▶ Task goal:
Return every record exactly as written.

Records contained in a dataset:
----

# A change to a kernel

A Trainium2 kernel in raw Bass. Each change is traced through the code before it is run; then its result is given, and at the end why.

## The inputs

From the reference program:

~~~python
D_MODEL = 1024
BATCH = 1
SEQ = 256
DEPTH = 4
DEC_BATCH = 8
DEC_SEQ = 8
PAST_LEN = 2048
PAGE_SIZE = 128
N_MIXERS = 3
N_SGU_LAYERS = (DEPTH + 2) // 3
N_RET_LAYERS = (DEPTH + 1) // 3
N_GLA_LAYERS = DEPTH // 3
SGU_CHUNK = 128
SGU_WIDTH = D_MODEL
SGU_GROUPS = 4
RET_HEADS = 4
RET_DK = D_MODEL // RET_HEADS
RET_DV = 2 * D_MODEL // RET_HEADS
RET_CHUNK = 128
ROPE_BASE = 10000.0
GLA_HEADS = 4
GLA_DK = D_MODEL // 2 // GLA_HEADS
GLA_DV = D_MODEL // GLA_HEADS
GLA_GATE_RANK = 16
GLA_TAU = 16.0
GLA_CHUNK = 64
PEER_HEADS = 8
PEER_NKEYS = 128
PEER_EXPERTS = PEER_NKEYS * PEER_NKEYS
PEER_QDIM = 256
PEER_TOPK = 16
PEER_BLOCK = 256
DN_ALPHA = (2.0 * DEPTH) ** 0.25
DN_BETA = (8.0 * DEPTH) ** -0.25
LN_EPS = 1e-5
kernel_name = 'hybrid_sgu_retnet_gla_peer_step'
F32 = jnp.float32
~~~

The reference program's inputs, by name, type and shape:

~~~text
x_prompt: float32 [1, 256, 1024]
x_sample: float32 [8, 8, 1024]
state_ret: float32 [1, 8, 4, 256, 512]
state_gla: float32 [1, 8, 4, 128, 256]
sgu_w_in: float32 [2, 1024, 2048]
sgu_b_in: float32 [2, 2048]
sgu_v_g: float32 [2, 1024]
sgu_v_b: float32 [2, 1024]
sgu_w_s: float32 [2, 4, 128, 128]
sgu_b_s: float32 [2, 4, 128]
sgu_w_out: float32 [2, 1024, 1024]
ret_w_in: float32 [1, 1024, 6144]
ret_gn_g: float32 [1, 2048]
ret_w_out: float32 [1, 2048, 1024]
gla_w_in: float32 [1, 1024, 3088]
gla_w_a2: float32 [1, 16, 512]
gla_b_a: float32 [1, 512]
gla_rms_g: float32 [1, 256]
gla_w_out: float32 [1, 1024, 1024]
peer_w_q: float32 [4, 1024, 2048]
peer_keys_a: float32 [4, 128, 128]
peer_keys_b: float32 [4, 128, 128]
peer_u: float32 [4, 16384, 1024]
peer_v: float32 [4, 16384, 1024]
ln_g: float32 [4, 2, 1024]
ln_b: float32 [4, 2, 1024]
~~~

----

▶ Response for this exercise:
# A change to a kernel

A Trainium2 kernel in raw Bass. Each change is traced through the code before it is run; then its result is given, and at the end why.

## The inputs

From the reference program:

~~~python
D_MODEL = 1024
BATCH = 1
SEQ = 256
DEPTH = 4
DEC_BATCH = 8
DEC_SEQ = 8
PAST_LEN = 2048
PAGE_SIZE = 128
N_MIXERS = 3
N_SGU_LAYERS = (DEPTH + 2) // 3
N_RET_LAYERS = (DEPTH + 1) // 3
N_GLA_LAYERS = DEPTH // 3
SGU_CHUNK = 128
SGU_WIDTH = D_MODEL
SGU_GROUPS = 4
RET_HEADS = 4
RET_DK = D_MODEL // RET_HEADS
RET_DV = 2 * D_MODEL // RET_HEADS
RET_CHUNK = 128
ROPE_BASE = 10000.0
GLA_HEADS = 4
GLA_DK = D_MODEL // 2 // GLA_HEADS
GLA_DV = D_MODEL // GLA_HEADS
GLA_GATE_RANK = 16
GLA_TAU = 16.0
GLA_CHUNK = 64
PEER_HEADS = 8
PEER_NKEYS = 128
PEER_EXPERTS = PEER_NKEYS * PEER_NKEYS
PEER_QDIM = 256
PEER_TOPK = 16
PEER_BLOCK = 256
DN_ALPHA = (2.0 * DEPTH) ** 0.25
DN_BETA = (8.0 * DEPTH) ** -0.25
LN_EPS = 1e-5
kernel_name = 'hybrid_sgu_retnet_gla_peer_step'
F32 = jnp.float32
~~~

The reference program's inputs, by name, type and shape:

~~~text
x_prompt: float32 [1, 256, 1024]
x_sample: float32 [8, 8, 1024]
state_ret: float32 [1, 8, 4, 256, 512]
state_gla: float32 [1, 8, 4, 128, 256]
sgu_w_in: float32 [2, 1024, 2048]
sgu_b_in: float32 [2, 2048]
sgu_v_g: float32 [2, 1024]
sgu_v_b: float32 [2, 1024]
sgu_w_s: float32 [2, 4, 128, 128]
sgu_b_s: float32 [2, 4, 128]
sgu_w_out: float32 [2, 1024, 1024]
ret_w_in: float32 [1, 1024, 6144]
ret_gn_g: float32 [1, 2048]
ret_w_out: float32 [1, 2048, 1024]
gla_w_in: float32 [1, 1024, 3088]
gla_w_a2: float32 [1, 16, 512]
gla_b_a: float32 [1, 512]
gla_rms_g: float32 [1, 256]
gla_w_out: float32 [1, 1024, 1024]
peer_w_q: float32 [4, 1024, 2048]
peer_keys_a: float32 [4, 128, 128]
peer_keys_b: float32 [4, 128, 128]
peer_u: float32 [4, 16384, 1024]
peer_v: float32 [4, 16384, 1024]
ln_g: float32 [4, 2, 1024]
ln_b: float32 [4, 2, 1024]
~~~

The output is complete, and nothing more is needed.